• Input data:

BEGIN

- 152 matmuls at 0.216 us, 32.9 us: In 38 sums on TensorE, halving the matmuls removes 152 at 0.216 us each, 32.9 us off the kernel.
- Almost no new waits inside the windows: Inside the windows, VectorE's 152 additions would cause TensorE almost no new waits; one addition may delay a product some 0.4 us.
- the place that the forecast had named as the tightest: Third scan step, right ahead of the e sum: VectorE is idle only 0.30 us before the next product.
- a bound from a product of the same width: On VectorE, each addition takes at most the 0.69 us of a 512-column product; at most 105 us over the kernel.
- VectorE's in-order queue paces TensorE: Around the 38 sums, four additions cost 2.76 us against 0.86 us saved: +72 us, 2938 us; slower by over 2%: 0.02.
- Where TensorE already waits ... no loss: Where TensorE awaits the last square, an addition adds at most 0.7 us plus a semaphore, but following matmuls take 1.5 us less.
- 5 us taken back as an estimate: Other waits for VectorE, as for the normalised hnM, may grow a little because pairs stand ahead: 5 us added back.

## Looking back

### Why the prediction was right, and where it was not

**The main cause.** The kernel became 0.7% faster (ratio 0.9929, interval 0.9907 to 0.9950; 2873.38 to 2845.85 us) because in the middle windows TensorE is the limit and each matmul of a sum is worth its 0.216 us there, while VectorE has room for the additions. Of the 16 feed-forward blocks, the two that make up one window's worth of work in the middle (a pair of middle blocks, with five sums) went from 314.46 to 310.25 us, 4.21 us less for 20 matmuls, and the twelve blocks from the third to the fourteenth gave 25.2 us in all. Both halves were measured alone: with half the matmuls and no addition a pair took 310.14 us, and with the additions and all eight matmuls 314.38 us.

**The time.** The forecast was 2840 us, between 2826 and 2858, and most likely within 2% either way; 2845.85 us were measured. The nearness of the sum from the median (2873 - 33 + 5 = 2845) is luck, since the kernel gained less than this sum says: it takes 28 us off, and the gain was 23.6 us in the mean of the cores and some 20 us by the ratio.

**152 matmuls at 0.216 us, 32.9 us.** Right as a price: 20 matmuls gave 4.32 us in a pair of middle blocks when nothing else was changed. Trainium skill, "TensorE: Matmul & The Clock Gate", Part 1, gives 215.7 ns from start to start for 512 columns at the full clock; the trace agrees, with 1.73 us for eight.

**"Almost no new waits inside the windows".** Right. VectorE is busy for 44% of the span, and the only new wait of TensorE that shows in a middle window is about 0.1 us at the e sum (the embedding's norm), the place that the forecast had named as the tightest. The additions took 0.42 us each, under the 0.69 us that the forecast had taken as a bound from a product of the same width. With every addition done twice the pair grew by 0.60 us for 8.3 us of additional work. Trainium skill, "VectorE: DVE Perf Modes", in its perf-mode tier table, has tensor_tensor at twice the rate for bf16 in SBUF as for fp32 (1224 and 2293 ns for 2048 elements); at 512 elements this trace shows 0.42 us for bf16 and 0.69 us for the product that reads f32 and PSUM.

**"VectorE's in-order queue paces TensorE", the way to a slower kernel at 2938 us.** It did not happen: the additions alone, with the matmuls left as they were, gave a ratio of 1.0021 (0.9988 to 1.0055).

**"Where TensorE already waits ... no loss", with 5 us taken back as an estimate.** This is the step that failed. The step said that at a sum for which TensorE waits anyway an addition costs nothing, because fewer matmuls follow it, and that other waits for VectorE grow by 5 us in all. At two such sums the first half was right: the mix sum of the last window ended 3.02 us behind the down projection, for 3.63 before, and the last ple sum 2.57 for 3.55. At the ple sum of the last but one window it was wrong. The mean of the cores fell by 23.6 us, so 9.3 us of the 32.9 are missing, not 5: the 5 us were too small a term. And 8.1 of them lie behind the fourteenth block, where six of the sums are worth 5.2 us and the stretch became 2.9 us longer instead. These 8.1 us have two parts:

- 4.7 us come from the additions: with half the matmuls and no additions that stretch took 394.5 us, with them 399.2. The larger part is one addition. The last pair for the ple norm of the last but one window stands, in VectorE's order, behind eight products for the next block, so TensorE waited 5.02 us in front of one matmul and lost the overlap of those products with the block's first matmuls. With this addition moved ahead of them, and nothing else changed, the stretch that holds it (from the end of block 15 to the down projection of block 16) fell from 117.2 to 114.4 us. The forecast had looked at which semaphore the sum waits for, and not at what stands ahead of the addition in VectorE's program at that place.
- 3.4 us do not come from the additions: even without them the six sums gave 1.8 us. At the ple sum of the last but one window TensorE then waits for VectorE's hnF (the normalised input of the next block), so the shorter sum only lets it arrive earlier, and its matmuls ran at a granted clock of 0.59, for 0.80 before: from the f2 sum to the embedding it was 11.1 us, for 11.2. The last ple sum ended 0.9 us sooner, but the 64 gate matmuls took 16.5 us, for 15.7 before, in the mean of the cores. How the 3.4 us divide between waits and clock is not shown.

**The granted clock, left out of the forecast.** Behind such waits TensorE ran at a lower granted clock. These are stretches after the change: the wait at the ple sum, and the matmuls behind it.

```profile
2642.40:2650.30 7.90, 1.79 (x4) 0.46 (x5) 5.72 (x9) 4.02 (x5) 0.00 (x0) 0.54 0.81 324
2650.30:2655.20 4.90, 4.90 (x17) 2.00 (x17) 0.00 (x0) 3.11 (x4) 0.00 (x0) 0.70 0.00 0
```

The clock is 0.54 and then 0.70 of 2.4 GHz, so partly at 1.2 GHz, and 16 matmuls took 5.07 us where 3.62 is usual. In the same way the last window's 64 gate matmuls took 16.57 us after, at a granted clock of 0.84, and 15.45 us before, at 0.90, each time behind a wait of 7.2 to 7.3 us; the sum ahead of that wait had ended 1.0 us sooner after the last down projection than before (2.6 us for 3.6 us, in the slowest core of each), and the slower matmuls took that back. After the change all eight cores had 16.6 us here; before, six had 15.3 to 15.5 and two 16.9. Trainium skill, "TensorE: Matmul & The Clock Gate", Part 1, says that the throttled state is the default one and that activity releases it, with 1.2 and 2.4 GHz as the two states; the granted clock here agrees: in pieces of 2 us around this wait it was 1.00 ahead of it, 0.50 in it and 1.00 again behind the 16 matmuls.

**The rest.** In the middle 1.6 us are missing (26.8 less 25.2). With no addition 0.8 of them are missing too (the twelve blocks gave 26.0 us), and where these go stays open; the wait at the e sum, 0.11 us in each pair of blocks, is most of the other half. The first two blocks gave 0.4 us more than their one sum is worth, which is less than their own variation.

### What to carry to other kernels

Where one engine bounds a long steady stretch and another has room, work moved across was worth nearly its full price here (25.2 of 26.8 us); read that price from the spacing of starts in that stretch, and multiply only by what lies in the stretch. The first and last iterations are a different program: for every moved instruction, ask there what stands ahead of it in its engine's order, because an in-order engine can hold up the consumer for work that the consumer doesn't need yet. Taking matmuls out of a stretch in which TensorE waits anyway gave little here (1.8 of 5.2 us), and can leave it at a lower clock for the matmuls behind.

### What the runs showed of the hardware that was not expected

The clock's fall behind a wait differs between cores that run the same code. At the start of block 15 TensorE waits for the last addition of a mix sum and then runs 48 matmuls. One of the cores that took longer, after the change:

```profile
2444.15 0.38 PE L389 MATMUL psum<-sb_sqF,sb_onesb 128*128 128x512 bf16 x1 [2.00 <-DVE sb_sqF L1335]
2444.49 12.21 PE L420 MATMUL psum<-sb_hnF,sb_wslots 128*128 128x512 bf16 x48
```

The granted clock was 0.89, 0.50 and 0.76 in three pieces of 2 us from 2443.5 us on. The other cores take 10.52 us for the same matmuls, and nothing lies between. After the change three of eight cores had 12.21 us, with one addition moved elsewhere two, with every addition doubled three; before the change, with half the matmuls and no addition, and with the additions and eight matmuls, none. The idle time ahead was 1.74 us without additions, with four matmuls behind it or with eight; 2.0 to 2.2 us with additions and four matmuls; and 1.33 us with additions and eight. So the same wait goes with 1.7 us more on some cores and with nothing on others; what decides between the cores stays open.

END

Starting from the records above, copy each line where the string "runs" is found.

### What the runs showed of the hardware that was not expected
The clock's fall behind a wait differs between cores that run the same code. At the start of block 15 TensorE waits for the last addition of a mix sum and then runs 48 matmuls. One of the cores that took longer, after the change:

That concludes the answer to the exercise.